** TASK ITEM **
The data beneath this task has to be reprinted character for character.

Data excerpts
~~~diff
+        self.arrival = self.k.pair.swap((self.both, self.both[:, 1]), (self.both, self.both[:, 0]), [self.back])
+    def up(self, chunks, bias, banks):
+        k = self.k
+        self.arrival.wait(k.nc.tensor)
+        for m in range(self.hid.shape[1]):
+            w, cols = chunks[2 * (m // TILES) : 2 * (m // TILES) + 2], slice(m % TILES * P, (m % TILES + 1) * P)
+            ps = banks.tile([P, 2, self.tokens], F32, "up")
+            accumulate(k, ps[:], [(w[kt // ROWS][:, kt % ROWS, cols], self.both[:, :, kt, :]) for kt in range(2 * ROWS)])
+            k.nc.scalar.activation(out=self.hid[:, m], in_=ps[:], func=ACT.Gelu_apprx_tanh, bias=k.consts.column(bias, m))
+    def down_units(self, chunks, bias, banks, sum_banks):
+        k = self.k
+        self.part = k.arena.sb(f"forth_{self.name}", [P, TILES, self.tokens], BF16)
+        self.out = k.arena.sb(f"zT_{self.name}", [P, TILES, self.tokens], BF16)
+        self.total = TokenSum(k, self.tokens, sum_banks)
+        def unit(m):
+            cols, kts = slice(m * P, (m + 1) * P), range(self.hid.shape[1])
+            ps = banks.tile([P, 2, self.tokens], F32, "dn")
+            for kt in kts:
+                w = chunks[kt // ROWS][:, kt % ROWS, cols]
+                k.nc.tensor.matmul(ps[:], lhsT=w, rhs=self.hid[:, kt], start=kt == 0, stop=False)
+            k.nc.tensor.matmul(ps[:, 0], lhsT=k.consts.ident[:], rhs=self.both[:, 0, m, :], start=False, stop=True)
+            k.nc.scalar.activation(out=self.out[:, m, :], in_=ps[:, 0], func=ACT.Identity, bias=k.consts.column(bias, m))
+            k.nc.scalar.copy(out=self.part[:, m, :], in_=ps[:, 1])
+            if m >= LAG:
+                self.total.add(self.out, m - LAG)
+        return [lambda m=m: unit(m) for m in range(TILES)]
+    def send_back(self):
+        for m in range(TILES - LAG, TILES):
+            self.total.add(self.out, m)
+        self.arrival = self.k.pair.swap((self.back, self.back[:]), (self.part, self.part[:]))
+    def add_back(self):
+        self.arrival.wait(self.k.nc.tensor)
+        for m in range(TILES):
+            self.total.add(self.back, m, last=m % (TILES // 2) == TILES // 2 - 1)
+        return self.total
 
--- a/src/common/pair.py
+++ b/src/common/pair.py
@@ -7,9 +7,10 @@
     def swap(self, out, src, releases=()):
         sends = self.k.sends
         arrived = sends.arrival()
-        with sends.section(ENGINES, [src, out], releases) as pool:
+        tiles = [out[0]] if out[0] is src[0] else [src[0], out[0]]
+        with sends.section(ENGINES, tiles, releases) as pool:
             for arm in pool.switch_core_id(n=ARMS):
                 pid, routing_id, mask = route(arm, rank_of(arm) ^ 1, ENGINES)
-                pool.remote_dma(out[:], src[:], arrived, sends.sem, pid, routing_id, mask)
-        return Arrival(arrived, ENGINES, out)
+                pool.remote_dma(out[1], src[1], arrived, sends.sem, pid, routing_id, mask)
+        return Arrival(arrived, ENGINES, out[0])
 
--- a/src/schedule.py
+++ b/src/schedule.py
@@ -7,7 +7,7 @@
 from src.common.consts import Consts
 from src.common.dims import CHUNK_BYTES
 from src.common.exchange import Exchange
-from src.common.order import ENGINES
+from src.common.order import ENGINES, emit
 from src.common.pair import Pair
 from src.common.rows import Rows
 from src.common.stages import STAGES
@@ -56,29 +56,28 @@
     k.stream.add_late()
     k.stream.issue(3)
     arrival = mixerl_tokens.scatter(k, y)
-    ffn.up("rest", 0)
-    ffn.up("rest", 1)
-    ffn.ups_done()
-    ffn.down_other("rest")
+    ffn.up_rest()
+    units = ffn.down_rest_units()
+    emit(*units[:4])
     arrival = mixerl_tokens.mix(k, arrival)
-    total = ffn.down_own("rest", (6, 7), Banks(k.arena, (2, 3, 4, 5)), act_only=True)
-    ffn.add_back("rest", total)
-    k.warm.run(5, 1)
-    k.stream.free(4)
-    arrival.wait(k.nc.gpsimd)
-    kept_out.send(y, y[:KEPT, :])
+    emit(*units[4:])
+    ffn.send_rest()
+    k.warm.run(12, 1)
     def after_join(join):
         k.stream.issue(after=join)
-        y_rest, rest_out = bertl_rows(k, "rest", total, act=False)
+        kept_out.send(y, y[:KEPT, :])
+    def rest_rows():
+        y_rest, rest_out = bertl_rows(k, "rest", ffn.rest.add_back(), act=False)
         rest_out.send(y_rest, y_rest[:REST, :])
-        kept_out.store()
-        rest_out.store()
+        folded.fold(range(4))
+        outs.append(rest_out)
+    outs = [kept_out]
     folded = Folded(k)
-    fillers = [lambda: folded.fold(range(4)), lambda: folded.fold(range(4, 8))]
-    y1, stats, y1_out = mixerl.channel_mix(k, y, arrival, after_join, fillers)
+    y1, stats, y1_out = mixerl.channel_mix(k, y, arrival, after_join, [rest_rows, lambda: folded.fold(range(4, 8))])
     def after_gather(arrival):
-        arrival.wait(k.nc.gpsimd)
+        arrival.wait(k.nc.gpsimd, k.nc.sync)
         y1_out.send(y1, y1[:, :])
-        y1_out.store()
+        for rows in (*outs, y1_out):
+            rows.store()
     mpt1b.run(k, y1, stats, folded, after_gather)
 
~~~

** COMPLETED TASK **
~~~diff
+        self.arrival = self.k.pair.swap((self.both, self.both[:, 1]), (self.both, self.both[:, 0]), [self.back])
+    def up(self, chunks, bias, banks):
+        k = self.k
+        self.arrival.wait(k.nc.tensor)
+        for m in range(self.hid.shape[1]):
+            w, cols = chunks[2 * (m // TILES) : 2 * (m // TILES) + 2], slice(m % TILES * P, (m % TILES + 1) * P)
+            ps = banks.tile([P, 2, self.tokens], F32, "up")
+            accumulate(k, ps[:], [(w[kt // ROWS][:, kt % ROWS, cols], self.both[:, :, kt, :]) for kt in range(2 * ROWS)])
+            k.nc.scalar.activation(out=self.hid[:, m], in_=ps[:], func=ACT.Gelu_apprx_tanh, bias=k.consts.column(bias, m))
+    def down_units(self, chunks, bias, banks, sum_banks):
+        k = self.k
+        self.part = k.arena.sb(f"forth_{self.name}", [P, TILES, self.tokens], BF16)
+        self.out = k.arena.sb(f"zT_{self.name}", [P, TILES, self.tokens], BF16)
+        self.total = TokenSum(k, self.tokens, sum_banks)
+        def unit(m):
+            cols, kts = slice(m * P, (m + 1) * P), range(self.hid.shape[1])
+            ps = banks.tile([P, 2, self.tokens], F32, "dn")
+            for kt in kts:
+                w = chunks[kt // ROWS][:, kt % ROWS, cols]
+                k.nc.tensor.matmul(ps[:], lhsT=w, rhs=self.hid[:, kt], start=kt == 0, stop=False)
+            k.nc.tensor.matmul(ps[:, 0], lhsT=k.consts.ident[:], rhs=self.both[:, 0, m, :], start=False, stop=True)
+            k.nc.scalar.activation(out=self.out[:, m, :], in_=ps[:, 0], func=ACT.Identity, bias=k.consts.column(bias, m))
+            k.nc.scalar.copy(out=self.part[:, m, :], in_=ps[:, 1])
+            if m >= LAG:
+                self.total.add(self.out, m - LAG)
+        return [lambda m=m: unit(m) for m in range(TILES)]
+    def send_back(self):
+        for m in range(TILES - LAG, TILES):
+            self.total.add(self.out, m)
+        self.arrival = self.k.pair.swap((self.back, self.back[:]), (self.part, self.part[:]))
+    def add_back(self):
+        self.arrival.wait(self.k.nc.tensor)
+        for m in range(TILES):
+            self.total.add(self.back, m, last=m % (TILES // 2) == TILES // 2 - 1)
+        return self.total
 
--- a/src/common/pair.py
+++ b/src/common/pair.py
@@ -7,9 +7,10 @@
     def swap(self, out, src, releases=()):
         sends = self.k.sends
         arrived = sends.arrival()
-        with sends.section(ENGINES, [src, out], releases) as pool:
+        tiles = [out[0]] if out[0] is src[0] else [src[0], out[0]]
+        with sends.section(ENGINES, tiles, releases) as pool:
             for arm in pool.switch_core_id(n=ARMS):
                 pid, routing_id, mask = route(arm, rank_of(arm) ^ 1, ENGINES)
-                pool.remote_dma(out[:], src[:], arrived, sends.sem, pid, routing_id, mask)
-        return Arrival(arrived, ENGINES, out)
+                pool.remote_dma(out[1], src[1], arrived, sends.sem, pid, routing_id, mask)
+        return Arrival(arrived, ENGINES, out[0])
 
--- a/src/schedule.py
+++ b/src/schedule.py
@@ -7,7 +7,7 @@
 from src.common.consts import Consts
 from src.common.dims import CHUNK_BYTES
 from src.common.exchange import Exchange
-from src.common.order import ENGINES
+from src.common.order import ENGINES, emit
 from src.common.pair import Pair
 from src.common.rows import Rows
 from src.common.stages import STAGES
@@ -56,29 +56,28 @@
     k.stream.add_late()
     k.stream.issue(3)
     arrival = mixerl_tokens.scatter(k, y)
-    ffn.up("rest", 0)
-    ffn.up("rest", 1)
-    ffn.ups_done()
-    ffn.down_other("rest")
+    ffn.up_rest()
+    units = ffn.down_rest_units()
+    emit(*units[:4])
     arrival = mixerl_tokens.mix(k, arrival)
-    total = ffn.down_own("rest", (6, 7), Banks(k.arena, (2, 3, 4, 5)), act_only=True)
-    ffn.add_back("rest", total)
-    k.warm.run(5, 1)
-    k.stream.free(4)
-    arrival.wait(k.nc.gpsimd)
-    kept_out.send(y, y[:KEPT, :])
+    emit(*units[4:])
+    ffn.send_rest()
+    k.warm.run(12, 1)
     def after_join(join):
         k.stream.issue(after=join)
-        y_rest, rest_out = bertl_rows(k, "rest", total, act=False)
+        kept_out.send(y, y[:KEPT, :])
+    def rest_rows():
+        y_rest, rest_out = bertl_rows(k, "rest", ffn.rest.add_back(), act=False)
         rest_out.send(y_rest, y_rest[:REST, :])
-        kept_out.store()
-        rest_out.store()
+        folded.fold(range(4))
+        outs.append(rest_out)
+    outs = [kept_out]
     folded = Folded(k)
-    fillers = [lambda: folded.fold(range(4)), lambda: folded.fold(range(4, 8))]
-    y1, stats, y1_out = mixerl.channel_mix(k, y, arrival, after_join, fillers)
+    y1, stats, y1_out = mixerl.channel_mix(k, y, arrival, after_join, [rest_rows, lambda: folded.fold(range(4, 8))])
     def after_gather(arrival):
-        arrival.wait(k.nc.gpsimd)
+        arrival.wait(k.nc.gpsimd, k.nc.sync)
         y1_out.send(y1, y1[:, :])
-        y1_out.store()
+        for rows in (*outs, y1_out):
+            rows.store()
     mpt1b.run(k, y1, stats, folded, after_gather)
 
~~~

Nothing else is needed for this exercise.